Exercise aim:
Copy each line from the records below in which the word "applied" is found.

[Data items]
──────────────────────────────
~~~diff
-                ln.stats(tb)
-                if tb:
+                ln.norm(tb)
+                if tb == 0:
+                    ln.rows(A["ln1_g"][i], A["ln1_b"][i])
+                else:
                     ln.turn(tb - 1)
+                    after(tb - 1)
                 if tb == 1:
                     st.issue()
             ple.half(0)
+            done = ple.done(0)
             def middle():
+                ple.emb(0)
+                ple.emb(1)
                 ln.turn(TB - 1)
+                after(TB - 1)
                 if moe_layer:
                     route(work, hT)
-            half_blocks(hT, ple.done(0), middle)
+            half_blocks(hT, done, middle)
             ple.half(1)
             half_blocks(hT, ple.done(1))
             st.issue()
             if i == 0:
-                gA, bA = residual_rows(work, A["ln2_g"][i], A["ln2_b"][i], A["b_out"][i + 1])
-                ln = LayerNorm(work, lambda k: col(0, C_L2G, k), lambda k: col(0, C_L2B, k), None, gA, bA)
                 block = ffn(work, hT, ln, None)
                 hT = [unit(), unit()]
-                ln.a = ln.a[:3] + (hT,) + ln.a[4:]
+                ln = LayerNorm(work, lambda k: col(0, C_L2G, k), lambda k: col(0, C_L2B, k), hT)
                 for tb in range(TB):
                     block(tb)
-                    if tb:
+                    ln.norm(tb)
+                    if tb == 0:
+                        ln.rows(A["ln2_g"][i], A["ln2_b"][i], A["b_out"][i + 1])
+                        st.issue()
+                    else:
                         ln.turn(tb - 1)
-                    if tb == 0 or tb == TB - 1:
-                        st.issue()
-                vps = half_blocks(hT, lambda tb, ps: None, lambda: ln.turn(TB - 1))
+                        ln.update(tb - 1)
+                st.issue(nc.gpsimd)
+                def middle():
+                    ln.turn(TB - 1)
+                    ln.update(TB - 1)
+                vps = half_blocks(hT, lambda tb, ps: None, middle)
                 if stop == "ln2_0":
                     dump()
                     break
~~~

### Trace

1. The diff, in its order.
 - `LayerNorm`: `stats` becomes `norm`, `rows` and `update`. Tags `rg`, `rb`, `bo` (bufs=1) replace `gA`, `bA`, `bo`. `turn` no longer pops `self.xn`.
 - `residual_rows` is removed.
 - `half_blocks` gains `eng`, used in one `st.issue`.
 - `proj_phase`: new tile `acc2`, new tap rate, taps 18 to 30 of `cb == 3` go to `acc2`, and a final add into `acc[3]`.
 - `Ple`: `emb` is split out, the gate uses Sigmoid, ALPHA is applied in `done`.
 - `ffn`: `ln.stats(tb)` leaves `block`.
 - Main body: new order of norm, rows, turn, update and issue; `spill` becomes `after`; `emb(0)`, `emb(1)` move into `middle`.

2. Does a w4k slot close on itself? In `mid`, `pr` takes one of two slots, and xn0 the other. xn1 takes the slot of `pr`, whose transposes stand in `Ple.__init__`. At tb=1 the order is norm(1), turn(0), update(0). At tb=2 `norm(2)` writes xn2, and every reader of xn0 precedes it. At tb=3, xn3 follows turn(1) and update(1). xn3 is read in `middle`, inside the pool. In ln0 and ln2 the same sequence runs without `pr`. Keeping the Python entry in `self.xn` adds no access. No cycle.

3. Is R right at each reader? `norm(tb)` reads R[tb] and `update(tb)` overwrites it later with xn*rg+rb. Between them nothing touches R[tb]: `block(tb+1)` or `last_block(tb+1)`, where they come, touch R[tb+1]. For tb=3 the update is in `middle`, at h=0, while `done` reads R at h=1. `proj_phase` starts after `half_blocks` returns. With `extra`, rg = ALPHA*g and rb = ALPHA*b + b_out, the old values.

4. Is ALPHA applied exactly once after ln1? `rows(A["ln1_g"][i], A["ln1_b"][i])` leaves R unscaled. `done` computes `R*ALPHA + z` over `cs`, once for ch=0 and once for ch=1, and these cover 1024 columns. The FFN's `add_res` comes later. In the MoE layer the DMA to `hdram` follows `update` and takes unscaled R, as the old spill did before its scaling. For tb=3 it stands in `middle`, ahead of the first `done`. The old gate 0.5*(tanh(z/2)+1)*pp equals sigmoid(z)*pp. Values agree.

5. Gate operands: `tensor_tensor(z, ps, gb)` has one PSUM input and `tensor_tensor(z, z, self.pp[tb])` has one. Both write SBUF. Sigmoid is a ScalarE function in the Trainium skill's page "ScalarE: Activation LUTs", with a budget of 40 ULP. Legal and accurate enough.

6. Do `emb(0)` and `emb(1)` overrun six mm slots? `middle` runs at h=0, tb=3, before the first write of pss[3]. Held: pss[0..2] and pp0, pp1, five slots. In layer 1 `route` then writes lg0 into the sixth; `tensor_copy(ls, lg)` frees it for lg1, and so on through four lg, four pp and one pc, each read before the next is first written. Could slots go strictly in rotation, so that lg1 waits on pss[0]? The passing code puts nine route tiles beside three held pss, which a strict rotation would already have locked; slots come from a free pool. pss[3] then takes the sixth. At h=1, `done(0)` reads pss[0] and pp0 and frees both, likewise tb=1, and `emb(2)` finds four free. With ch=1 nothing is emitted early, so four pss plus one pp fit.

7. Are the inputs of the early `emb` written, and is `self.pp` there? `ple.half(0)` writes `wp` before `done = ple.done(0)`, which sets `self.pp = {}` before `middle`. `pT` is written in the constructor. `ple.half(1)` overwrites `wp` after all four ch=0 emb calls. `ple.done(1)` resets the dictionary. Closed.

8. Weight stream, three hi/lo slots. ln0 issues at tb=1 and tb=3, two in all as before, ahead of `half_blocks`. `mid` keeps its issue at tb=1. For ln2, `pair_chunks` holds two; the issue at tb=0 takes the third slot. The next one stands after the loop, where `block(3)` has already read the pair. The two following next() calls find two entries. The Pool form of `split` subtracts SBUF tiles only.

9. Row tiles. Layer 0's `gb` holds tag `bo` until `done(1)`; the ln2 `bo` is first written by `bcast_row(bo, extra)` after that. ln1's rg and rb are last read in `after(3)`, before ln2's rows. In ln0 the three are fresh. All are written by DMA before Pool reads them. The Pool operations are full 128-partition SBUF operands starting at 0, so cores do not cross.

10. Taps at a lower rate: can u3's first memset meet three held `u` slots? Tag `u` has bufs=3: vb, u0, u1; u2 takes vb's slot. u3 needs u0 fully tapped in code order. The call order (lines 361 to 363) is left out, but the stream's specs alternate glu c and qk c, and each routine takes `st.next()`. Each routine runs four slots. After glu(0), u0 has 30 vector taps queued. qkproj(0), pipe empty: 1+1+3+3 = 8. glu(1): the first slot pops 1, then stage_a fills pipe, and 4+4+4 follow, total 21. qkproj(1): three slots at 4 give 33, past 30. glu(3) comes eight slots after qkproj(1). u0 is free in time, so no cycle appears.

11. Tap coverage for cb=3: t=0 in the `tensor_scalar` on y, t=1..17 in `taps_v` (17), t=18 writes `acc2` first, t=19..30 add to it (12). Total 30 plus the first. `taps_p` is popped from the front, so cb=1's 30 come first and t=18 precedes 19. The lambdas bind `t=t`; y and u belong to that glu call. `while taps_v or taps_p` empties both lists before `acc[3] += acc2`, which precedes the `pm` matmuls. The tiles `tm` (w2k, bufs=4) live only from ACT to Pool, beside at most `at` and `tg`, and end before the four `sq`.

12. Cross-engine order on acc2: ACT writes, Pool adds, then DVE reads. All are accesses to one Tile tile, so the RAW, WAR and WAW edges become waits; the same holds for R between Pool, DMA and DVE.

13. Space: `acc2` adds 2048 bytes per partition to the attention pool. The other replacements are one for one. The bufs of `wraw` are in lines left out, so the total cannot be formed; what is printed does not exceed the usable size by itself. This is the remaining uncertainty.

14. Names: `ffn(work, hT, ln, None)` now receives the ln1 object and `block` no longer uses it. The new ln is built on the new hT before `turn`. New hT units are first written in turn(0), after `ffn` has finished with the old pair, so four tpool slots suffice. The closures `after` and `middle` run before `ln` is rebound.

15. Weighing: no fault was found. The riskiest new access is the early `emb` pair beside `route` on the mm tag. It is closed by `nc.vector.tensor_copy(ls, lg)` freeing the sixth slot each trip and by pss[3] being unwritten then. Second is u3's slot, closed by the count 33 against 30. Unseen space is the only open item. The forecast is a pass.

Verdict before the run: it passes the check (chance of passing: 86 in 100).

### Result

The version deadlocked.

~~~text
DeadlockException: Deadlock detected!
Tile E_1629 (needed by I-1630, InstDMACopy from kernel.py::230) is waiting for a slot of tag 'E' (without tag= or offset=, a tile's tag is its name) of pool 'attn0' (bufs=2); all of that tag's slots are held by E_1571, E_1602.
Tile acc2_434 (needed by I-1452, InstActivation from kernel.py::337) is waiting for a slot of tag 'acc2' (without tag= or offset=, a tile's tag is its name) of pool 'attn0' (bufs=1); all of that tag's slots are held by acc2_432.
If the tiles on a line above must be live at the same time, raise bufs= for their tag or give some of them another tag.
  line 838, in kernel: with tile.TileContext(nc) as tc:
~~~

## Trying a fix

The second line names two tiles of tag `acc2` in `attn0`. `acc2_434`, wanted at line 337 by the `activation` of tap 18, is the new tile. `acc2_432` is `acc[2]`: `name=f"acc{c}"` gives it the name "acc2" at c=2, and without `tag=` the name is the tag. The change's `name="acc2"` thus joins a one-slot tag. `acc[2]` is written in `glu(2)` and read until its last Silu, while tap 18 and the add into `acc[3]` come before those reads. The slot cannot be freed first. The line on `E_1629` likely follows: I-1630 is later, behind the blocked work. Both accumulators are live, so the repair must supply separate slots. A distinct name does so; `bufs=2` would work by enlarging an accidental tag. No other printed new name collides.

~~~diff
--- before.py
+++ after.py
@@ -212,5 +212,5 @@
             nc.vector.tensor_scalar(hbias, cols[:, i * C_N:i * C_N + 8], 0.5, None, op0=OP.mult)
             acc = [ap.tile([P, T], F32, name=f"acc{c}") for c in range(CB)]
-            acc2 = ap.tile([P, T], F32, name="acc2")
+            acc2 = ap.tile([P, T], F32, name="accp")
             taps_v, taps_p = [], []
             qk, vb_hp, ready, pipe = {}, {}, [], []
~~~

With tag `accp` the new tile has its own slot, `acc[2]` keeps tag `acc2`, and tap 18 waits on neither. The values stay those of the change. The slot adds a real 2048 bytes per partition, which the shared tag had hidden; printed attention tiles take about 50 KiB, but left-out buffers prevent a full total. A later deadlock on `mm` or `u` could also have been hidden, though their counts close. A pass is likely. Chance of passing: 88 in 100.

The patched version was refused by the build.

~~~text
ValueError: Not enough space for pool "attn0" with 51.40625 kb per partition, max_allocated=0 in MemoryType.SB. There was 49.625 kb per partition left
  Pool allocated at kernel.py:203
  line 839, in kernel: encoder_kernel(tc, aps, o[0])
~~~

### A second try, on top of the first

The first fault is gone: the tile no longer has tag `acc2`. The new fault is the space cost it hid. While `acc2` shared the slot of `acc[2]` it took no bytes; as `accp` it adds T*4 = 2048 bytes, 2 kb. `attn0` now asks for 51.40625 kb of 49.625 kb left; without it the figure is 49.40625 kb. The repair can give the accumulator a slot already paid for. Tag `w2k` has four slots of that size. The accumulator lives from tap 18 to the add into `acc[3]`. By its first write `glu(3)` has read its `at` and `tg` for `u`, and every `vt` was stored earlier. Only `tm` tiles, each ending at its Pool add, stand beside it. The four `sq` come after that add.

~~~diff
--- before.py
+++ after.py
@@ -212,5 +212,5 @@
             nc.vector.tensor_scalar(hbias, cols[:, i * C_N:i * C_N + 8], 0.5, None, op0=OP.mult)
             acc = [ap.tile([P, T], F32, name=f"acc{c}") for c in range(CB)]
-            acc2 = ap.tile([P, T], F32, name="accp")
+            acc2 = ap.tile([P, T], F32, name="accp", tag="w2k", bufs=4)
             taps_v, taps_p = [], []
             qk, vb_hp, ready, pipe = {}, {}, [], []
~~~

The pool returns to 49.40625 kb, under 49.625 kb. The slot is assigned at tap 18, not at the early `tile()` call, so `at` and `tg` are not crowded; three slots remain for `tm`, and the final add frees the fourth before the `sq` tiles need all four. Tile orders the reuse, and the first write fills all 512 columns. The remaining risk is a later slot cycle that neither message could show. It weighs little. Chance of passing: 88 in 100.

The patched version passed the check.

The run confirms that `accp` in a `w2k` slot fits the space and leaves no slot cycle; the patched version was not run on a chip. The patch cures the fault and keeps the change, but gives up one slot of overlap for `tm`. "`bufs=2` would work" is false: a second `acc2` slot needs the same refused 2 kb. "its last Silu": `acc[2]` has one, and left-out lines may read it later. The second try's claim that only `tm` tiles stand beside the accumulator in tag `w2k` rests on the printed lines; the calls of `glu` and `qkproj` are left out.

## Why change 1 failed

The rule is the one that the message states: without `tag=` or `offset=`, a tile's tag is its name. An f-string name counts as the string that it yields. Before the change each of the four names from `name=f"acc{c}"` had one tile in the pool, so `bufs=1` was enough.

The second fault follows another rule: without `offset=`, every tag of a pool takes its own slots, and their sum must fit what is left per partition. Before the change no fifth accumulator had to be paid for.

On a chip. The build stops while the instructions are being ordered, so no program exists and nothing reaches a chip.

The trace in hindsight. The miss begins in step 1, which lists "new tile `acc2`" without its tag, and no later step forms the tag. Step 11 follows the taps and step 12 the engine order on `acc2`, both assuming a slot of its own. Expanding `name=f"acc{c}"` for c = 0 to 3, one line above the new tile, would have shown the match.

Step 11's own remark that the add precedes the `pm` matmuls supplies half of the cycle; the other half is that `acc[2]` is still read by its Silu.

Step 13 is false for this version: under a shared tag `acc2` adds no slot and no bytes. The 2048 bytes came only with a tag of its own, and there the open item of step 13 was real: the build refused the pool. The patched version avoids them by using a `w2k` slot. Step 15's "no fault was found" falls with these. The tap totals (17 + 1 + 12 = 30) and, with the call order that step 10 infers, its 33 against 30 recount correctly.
──────────────────────────────
Answer to the exercise:
 - `Ple`: `emb` is split out, the gate uses Sigmoid, ALPHA is applied in `done`.
4. Is ALPHA applied exactly once after ln1? `rows(A["ln1_g"][i], A["ln1_b"][i])` leaves R unscaled. `done` computes `R*ALPHA + z` over `cs`, once for ch=0 and once for ch=1, and these cover 1024 columns. The FFN's `add_res` comes later. In the MoE layer the DMA to `hdram` follows `update` and takes unscaled R, as the old spill did before its scaling. For tb=3 it stands in `middle`, ahead of the first `done`. The old gate 0.5*(tanh(z/2)+1)*pp equals sigmoid(z)*pp. Values agree.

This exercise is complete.